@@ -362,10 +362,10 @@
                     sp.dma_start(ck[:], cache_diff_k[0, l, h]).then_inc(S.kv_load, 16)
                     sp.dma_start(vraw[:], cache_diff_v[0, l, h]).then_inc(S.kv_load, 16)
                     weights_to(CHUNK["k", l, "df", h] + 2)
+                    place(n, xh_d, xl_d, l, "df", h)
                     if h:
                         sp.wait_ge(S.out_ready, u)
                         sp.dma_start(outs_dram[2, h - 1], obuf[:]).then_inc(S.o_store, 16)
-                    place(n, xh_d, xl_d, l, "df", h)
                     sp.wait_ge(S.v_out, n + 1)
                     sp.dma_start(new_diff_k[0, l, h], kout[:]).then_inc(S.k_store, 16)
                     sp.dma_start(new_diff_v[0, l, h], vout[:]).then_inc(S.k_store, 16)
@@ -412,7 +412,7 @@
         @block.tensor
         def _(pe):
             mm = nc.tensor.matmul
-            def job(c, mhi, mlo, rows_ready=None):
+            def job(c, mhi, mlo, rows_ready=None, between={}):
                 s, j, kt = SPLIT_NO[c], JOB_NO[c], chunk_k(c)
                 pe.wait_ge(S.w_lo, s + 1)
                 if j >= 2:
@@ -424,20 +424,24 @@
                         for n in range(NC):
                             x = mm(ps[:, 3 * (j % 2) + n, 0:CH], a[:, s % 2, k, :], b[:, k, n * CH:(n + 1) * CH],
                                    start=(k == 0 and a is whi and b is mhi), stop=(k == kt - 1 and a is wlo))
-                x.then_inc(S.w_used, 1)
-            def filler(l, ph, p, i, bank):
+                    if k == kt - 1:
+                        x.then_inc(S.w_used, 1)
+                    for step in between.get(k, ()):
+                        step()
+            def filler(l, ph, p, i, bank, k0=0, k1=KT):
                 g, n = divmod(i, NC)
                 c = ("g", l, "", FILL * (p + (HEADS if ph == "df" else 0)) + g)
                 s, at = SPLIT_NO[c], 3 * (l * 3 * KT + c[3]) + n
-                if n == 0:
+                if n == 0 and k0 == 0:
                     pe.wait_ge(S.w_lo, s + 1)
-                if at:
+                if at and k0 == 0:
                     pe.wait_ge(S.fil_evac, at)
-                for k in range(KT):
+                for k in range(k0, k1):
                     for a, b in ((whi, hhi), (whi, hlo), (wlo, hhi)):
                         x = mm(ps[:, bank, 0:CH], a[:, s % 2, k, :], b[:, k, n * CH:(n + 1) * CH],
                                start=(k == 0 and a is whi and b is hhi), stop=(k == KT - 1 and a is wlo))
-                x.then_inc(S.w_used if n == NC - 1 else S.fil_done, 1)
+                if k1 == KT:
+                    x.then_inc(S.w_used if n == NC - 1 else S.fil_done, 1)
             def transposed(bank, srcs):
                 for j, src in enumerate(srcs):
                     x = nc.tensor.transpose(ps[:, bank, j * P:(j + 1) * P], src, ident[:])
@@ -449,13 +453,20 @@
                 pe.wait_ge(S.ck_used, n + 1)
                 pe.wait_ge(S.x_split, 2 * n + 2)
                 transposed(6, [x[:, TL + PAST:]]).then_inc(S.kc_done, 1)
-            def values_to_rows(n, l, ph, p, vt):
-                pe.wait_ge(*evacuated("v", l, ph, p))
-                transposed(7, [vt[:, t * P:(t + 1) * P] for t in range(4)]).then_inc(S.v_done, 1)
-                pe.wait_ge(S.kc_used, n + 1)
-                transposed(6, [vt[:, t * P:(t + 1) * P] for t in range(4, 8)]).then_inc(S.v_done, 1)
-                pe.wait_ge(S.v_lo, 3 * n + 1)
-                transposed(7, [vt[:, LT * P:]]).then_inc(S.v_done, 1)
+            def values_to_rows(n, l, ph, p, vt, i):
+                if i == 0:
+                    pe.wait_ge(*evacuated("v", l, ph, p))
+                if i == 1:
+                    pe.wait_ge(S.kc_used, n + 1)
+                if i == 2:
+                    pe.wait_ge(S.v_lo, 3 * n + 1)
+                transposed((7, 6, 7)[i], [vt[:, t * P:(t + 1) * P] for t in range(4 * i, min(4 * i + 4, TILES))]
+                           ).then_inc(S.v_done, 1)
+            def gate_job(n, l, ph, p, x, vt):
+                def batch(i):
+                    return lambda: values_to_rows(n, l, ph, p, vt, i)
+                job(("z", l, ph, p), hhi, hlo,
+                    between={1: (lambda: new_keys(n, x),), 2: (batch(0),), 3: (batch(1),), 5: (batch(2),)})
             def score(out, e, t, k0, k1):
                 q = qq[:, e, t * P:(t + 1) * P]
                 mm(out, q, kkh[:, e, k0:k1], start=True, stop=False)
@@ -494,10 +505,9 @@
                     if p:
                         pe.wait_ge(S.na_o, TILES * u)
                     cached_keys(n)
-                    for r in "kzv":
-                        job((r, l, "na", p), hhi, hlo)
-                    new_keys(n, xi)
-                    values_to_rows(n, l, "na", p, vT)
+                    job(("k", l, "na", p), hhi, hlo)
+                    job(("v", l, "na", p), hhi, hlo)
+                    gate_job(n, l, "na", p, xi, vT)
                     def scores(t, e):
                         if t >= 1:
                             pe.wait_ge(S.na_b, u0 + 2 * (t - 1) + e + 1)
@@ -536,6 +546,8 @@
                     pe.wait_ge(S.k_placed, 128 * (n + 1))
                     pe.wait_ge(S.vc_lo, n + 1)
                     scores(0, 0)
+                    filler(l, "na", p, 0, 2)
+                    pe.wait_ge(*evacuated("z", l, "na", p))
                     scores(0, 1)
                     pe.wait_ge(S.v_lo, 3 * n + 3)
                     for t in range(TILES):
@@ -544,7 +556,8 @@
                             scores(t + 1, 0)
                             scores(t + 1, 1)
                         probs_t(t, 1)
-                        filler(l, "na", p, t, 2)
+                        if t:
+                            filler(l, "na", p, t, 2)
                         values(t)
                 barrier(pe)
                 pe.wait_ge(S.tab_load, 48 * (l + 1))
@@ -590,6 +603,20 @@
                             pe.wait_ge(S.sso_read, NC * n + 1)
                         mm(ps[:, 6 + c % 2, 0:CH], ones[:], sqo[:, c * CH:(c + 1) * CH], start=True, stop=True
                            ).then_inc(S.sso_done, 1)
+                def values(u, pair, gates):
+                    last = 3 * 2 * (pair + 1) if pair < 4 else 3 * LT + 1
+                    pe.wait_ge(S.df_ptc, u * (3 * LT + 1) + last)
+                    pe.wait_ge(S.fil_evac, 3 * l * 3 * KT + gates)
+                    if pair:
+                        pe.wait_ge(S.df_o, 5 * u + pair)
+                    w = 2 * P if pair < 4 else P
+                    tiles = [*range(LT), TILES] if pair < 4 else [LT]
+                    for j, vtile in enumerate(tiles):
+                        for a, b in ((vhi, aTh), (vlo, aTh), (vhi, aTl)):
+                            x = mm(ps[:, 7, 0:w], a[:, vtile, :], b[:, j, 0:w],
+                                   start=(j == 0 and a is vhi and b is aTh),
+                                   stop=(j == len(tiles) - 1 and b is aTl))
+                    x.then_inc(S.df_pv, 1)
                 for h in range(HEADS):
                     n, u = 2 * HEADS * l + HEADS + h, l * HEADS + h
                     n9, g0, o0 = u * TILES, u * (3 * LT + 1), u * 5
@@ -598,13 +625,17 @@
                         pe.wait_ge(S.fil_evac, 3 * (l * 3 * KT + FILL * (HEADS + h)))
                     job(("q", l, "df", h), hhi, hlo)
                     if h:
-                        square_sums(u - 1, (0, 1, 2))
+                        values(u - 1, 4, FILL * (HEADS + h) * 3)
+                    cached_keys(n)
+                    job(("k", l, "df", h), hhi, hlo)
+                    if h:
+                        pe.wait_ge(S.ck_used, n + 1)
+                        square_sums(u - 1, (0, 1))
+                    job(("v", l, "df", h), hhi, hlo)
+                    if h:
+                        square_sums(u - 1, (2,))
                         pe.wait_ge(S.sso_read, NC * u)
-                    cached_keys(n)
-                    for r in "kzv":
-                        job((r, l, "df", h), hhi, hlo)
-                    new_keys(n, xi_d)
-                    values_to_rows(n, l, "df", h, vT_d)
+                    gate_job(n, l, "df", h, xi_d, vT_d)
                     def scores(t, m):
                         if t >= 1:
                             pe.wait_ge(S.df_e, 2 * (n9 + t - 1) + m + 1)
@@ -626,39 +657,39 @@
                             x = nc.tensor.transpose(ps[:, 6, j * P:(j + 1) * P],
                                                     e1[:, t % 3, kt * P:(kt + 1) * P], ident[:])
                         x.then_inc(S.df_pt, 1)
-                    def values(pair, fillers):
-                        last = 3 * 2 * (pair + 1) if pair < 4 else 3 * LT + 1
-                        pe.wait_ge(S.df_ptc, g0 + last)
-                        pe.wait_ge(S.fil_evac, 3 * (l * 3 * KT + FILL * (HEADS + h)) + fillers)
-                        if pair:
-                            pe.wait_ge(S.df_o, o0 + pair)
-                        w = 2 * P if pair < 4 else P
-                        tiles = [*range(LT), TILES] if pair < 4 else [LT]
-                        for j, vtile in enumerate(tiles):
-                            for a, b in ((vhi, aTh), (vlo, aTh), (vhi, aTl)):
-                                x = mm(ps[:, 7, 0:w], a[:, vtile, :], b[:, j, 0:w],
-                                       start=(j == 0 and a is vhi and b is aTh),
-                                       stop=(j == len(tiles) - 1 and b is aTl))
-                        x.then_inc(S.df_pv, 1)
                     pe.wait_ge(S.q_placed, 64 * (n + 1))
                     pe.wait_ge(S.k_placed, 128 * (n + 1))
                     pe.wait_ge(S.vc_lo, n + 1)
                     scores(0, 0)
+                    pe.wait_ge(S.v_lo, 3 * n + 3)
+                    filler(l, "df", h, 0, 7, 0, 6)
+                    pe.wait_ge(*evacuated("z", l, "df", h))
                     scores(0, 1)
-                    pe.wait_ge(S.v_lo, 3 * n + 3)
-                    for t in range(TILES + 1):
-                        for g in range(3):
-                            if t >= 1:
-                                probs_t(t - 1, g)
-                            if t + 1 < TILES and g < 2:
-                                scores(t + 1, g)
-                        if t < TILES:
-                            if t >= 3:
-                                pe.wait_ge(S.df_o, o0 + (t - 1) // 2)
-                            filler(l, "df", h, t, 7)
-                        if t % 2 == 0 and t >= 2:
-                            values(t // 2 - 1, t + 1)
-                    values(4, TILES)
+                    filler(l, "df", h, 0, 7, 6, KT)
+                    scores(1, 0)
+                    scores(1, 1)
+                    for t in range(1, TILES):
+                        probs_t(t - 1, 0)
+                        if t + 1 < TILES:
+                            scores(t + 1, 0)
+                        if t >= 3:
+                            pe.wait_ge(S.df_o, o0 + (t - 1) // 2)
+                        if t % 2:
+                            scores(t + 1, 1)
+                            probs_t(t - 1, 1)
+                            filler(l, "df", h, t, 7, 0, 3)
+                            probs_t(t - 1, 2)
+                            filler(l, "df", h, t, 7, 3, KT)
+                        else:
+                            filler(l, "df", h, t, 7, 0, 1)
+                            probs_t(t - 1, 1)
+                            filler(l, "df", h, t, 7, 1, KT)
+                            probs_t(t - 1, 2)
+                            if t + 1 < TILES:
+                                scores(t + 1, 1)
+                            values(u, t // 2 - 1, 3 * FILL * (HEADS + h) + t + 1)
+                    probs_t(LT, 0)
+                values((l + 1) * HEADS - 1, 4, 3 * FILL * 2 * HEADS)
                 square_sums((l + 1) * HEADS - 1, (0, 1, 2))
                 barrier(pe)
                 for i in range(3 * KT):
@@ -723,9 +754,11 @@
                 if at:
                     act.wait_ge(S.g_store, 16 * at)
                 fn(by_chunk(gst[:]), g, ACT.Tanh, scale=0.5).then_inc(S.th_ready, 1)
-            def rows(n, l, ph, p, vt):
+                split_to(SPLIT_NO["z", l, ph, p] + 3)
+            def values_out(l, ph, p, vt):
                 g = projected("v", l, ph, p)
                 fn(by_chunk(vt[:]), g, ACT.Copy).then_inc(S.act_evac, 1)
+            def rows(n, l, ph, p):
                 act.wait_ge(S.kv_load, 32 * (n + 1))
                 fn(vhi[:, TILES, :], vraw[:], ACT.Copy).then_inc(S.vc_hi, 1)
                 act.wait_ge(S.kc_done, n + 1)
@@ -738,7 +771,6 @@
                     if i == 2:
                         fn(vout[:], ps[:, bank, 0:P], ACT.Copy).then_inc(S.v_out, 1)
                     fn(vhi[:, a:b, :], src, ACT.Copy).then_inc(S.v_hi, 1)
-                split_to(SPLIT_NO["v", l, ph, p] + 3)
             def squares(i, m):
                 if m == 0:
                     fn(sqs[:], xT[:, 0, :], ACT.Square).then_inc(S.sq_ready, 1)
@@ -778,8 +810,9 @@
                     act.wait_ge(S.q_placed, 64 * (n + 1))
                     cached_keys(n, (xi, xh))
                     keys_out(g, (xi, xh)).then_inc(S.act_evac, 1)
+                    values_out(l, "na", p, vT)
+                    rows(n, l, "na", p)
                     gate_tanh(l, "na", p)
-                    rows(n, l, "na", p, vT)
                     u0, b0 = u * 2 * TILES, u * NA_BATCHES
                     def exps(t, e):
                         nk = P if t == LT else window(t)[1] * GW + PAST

§

> _Assignment_:
Could you set down, exactly as written, the lines above between the one holding "s, j, kt = SPLIT_NO[c], JOB_NO[c], chunk_k(c)" and the one holding "x = mm(ps[:, 3", inclusive, and nothing more?

> _Answer_:
                 s, j, kt = SPLIT_NO[c], JOB_NO[c], chunk_k(c)
                 pe.wait_ge(S.w_lo, s + 1)
                 if j >= 2:
@@ -424,20 +424,24 @@
                         for n in range(NC):
                             x = mm(ps[:, 3 * (j % 2) + n, 0:CH], a[:, s % 2, k, :], b[:, k, n * CH:(n + 1) * CH],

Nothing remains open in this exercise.